Stored items from a collection:
- Opening Delimiter -
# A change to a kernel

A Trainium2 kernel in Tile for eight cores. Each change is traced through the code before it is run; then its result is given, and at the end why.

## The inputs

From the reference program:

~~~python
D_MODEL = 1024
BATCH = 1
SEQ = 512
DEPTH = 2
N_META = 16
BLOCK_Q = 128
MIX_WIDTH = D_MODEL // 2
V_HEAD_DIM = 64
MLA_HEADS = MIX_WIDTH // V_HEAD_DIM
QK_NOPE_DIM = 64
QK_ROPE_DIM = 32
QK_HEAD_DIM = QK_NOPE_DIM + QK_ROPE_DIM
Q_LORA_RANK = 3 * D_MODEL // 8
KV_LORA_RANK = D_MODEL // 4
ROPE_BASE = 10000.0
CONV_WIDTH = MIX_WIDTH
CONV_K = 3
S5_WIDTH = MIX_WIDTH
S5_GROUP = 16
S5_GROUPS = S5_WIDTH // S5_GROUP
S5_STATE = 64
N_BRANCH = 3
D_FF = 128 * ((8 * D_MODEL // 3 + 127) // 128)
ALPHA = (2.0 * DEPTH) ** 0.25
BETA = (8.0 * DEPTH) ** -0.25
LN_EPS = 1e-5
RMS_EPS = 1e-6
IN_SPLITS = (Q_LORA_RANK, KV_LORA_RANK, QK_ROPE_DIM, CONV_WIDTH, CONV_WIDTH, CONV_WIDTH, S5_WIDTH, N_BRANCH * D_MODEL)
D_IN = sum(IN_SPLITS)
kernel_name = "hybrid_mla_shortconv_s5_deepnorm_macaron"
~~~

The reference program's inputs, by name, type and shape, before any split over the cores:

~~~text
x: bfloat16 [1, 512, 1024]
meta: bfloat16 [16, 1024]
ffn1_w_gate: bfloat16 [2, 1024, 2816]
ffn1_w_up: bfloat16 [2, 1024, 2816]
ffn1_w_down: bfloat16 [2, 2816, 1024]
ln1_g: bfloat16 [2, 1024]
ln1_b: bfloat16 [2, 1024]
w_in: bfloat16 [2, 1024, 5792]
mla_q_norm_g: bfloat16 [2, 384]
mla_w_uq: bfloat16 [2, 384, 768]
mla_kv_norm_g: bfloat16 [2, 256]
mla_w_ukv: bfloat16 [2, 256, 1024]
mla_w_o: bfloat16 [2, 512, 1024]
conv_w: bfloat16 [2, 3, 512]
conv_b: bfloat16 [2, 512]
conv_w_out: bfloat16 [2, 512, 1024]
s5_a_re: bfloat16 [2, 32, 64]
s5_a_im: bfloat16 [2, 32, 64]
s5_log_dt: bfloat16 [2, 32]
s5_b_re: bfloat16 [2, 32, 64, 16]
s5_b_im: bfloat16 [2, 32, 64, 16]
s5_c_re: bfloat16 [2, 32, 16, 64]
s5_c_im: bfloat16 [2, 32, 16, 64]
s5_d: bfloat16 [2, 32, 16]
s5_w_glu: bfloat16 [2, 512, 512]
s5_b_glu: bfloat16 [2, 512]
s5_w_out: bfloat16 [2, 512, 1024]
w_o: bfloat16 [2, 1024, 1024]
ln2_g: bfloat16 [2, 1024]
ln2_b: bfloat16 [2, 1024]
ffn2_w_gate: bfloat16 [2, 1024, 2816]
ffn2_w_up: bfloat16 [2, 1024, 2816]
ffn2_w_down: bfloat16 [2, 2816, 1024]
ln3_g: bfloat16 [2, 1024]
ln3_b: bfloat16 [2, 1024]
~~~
- Closing Delimiter -
What you need to do: Going through the entries above, count the lines that have the word "reference" and state that count alone.

Your solution: 2